After locating the line that contains "the NoSync, SCHED_ONLY" in the data below, set down exactly that line and each one after it through the line that contains "- After part", and nothing more.

[Opening Information supplied section]

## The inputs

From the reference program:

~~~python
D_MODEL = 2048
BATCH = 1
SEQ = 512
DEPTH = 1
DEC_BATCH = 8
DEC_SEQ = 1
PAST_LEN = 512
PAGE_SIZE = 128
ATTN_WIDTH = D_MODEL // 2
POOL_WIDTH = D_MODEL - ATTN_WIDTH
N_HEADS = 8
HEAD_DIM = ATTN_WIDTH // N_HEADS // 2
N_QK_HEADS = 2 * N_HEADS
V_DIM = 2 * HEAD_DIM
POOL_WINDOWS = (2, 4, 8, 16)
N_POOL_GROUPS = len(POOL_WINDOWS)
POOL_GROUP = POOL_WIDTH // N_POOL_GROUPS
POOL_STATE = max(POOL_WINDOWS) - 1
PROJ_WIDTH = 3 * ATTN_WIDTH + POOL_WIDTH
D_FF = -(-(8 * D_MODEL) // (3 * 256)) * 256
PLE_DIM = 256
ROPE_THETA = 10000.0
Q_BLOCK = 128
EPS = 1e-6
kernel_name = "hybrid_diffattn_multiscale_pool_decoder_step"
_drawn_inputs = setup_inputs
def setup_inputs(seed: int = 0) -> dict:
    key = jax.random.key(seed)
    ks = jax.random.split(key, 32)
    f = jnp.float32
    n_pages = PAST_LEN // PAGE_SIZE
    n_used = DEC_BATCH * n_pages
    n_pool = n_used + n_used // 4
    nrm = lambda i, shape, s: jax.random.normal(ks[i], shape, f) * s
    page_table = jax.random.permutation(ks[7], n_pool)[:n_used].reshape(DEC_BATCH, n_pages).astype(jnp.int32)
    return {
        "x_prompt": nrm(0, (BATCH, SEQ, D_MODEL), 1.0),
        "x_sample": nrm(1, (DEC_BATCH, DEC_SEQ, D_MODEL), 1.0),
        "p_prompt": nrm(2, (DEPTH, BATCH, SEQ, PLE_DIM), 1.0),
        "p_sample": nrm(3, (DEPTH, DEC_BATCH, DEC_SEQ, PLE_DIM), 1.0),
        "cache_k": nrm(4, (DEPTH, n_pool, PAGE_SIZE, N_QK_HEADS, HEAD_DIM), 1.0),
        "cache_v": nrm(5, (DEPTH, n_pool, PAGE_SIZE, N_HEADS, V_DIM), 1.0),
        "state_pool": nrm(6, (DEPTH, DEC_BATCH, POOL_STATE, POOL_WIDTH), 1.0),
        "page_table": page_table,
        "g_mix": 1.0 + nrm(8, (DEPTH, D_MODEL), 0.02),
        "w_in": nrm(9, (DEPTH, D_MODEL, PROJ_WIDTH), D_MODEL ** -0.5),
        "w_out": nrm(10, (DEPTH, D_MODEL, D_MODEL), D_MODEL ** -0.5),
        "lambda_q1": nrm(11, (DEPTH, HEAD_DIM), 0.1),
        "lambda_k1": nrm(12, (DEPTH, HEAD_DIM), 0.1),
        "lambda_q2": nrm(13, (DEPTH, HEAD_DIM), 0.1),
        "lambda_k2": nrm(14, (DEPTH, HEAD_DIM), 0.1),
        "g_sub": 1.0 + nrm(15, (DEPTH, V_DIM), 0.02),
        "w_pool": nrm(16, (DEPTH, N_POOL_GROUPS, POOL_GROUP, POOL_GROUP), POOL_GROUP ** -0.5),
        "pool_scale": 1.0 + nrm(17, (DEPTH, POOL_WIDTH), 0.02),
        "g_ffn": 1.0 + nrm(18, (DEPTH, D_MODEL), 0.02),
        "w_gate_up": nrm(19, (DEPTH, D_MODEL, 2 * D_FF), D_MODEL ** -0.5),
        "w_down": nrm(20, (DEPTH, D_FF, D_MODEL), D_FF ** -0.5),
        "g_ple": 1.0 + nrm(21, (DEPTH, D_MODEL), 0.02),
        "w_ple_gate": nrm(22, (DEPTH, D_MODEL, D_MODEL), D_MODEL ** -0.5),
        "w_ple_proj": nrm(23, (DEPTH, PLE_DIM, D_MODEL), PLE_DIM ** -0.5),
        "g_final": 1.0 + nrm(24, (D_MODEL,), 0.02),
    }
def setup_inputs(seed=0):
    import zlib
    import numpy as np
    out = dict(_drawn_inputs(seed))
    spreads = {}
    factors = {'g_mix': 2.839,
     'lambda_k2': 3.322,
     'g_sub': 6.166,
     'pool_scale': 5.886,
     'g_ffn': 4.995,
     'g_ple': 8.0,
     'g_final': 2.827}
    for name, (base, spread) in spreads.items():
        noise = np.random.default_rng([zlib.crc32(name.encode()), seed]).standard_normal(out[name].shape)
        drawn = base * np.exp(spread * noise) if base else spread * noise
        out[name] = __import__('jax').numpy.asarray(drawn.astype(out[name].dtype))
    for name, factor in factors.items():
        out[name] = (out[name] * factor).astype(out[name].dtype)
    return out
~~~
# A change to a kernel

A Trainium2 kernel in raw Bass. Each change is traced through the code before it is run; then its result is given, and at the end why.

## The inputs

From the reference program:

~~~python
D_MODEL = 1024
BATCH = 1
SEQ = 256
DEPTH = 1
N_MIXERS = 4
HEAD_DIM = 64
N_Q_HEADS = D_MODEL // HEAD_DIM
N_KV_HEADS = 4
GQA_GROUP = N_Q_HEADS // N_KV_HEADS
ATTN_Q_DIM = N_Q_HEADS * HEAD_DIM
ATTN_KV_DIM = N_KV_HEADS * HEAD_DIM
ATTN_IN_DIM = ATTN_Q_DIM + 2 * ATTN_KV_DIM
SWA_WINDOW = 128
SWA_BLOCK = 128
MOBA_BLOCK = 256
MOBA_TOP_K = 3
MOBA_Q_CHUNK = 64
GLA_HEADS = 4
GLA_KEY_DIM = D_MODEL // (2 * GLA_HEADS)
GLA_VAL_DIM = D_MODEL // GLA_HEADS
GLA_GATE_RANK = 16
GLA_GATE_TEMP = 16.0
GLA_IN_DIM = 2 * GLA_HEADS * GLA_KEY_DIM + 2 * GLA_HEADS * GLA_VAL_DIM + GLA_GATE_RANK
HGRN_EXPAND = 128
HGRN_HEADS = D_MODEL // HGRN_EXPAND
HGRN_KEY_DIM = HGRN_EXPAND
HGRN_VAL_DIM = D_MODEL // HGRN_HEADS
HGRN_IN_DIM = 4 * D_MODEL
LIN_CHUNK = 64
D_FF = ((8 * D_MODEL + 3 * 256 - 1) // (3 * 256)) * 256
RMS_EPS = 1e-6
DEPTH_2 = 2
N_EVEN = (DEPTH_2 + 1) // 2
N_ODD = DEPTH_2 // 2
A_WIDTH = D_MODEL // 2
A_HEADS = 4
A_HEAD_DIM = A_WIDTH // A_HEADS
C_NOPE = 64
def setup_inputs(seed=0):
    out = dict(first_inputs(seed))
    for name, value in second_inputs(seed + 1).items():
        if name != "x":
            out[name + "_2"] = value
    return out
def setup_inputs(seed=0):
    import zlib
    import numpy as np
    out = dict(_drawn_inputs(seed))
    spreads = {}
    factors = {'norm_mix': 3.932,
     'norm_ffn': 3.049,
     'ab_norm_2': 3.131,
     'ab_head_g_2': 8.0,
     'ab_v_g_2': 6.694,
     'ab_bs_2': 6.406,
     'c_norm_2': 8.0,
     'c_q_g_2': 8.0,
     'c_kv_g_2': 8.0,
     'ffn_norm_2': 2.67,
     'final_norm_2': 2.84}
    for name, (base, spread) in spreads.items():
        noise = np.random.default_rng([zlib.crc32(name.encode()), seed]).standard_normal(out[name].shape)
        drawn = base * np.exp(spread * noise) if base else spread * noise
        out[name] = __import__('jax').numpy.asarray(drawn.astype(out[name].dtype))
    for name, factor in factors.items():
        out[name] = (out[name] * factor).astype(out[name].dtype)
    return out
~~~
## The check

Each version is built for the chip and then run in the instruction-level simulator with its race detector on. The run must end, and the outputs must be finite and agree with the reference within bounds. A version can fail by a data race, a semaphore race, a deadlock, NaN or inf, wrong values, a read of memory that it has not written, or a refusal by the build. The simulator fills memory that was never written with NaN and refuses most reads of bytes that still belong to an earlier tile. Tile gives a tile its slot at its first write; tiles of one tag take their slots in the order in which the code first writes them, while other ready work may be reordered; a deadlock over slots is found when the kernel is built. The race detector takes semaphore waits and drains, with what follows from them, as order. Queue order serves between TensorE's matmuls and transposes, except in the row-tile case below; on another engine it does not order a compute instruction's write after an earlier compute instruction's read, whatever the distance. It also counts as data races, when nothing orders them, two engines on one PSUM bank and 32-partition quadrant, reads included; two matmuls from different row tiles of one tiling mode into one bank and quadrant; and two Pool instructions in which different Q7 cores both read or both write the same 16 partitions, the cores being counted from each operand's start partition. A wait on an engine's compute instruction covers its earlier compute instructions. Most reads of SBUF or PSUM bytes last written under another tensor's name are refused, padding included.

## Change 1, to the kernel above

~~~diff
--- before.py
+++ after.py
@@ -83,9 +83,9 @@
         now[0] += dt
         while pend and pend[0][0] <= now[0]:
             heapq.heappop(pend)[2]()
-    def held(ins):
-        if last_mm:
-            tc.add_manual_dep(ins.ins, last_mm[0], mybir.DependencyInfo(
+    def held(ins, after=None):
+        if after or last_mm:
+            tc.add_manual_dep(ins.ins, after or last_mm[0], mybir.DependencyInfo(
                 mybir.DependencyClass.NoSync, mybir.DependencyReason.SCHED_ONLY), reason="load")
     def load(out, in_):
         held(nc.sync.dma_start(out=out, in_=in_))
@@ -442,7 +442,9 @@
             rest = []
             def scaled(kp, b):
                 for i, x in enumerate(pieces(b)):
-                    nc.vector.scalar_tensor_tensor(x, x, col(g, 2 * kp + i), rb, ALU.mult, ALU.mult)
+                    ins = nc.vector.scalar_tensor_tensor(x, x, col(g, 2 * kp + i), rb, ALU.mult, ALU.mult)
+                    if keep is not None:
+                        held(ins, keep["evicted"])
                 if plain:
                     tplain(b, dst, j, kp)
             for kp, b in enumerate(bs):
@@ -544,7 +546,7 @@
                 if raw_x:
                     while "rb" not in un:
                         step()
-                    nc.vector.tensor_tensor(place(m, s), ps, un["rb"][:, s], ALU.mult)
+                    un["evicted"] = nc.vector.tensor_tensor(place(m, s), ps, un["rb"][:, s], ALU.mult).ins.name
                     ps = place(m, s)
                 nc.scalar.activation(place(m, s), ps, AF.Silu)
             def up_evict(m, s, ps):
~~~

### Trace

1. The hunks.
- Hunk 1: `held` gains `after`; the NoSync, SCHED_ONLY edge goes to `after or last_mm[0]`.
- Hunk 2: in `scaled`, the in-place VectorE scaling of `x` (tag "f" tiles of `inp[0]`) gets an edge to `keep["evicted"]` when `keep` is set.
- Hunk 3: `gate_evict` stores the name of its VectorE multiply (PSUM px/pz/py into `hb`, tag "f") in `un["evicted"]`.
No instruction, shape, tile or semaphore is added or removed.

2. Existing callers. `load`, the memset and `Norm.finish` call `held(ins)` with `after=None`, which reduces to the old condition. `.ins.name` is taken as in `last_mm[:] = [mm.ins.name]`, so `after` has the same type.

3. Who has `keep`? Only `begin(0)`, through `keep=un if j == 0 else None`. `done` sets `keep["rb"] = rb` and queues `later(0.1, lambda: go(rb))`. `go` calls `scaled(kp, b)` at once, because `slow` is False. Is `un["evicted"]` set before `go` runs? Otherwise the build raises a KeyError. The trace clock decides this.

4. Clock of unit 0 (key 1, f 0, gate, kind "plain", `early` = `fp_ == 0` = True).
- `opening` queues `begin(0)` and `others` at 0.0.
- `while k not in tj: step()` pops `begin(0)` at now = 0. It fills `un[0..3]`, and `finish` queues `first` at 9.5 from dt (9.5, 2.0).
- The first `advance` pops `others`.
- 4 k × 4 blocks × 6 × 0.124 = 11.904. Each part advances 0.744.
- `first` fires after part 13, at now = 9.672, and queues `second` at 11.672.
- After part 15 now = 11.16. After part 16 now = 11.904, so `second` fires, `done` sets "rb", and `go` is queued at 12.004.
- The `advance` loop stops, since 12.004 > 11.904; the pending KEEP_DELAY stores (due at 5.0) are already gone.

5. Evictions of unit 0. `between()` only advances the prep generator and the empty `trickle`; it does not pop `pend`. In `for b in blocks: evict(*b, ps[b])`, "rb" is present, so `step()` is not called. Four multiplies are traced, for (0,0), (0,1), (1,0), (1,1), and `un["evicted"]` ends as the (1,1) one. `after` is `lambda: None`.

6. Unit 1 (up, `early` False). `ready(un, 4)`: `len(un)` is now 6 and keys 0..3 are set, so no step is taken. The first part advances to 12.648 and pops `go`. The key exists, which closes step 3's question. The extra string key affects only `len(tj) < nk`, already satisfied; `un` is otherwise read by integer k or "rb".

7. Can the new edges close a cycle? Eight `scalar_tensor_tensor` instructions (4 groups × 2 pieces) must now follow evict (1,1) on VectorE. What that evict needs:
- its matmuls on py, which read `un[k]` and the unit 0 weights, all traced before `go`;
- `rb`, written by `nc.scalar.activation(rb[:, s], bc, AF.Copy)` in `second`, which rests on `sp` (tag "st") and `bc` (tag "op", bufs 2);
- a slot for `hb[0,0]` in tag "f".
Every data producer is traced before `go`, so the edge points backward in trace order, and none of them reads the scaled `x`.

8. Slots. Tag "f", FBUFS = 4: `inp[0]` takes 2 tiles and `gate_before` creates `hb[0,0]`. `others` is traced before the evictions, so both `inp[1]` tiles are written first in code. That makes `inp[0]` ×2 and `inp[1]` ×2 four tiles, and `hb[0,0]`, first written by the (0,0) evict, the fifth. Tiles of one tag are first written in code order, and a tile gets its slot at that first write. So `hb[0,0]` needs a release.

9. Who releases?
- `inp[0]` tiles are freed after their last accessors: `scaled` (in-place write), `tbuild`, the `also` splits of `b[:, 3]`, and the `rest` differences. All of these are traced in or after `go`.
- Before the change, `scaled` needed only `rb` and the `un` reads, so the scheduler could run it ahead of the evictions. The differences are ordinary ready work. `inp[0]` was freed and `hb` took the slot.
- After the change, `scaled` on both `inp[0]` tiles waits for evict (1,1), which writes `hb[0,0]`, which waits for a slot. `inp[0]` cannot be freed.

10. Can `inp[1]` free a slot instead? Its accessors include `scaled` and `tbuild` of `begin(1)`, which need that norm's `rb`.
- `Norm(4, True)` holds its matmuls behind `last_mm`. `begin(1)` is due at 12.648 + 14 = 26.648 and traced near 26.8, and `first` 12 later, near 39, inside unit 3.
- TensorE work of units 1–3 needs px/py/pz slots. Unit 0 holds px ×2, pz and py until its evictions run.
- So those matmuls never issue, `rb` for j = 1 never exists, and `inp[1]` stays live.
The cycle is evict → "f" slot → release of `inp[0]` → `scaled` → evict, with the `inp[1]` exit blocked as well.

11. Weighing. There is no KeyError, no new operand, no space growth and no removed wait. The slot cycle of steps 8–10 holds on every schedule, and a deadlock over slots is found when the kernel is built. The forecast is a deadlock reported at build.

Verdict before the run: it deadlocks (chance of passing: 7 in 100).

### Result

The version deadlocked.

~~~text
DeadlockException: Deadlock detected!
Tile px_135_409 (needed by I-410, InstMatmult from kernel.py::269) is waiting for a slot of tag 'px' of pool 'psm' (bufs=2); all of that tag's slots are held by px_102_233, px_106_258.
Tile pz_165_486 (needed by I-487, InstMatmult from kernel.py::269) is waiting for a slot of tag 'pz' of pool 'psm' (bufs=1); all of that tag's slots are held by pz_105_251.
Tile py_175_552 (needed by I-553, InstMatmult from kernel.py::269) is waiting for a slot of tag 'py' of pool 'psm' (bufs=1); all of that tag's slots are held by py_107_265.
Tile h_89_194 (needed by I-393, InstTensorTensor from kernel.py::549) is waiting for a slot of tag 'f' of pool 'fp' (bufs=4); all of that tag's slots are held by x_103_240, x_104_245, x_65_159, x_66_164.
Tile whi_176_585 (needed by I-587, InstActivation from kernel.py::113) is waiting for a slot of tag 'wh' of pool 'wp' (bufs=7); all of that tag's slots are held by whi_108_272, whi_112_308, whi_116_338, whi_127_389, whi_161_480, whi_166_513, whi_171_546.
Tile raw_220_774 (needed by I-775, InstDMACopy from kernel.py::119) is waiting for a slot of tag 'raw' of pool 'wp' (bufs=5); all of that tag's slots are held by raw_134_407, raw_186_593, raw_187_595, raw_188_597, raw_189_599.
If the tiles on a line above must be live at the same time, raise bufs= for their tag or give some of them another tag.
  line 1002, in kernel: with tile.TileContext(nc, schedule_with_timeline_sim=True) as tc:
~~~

[Closing Information supplied section]

§ Written reply:
- Hunk 1: `held` gains `after`; the NoSync, SCHED_ONLY edge goes to `after or last_mm[0]`.
- Hunk 2: in `scaled`, the in-place VectorE scaling of `x` (tag "f" tiles of `inp[0]`) gets an edge to `keep["evicted"]` when `keep` is set.
- Hunk 3: `gate_evict` stores the name of its VectorE multiply (PSUM px/pz/py into `hb`, tag "f") in `un["evicted"]`.
No instruction, shape, tile or semaphore is added or removed.

2. Existing callers. `load`, the memset and `Norm.finish` call `held(ins)` with `after=None`, which reduces to the old condition. `.ins.name` is taken as in `last_mm[:] = [mm.ins.name]`, so `after` has the same type.

3. Who has `keep`? Only `begin(0)`, through `keep=un if j == 0 else None`. `done` sets `keep["rb"] = rb` and queues `later(0.1, lambda: go(rb))`. `go` calls `scaled(kp, b)` at once, because `slow` is False. Is `un["evicted"]` set before `go` runs? Otherwise the build raises a KeyError. The trace clock decides this.

4. Clock of unit 0 (key 1, f 0, gate, kind "plain", `early` = `fp_ == 0` = True).
- `opening` queues `begin(0)` and `others` at 0.0.
- `while k not in tj: step()` pops `begin(0)` at now = 0. It fills `un[0..3]`, and `finish` queues `first` at 9.5 from dt (9.5, 2.0).
- The first `advance` pops `others`.
- 4 k × 4 blocks × 6 × 0.124 = 11.904. Each part advances 0.744.
- `first` fires after part 13, at now = 9.672, and queues `second` at 11.672.
- After part 15 now = 11.16. After part 16 now = 11.904, so `second` fires, `done` sets "rb", and `go` is queued at 12.004.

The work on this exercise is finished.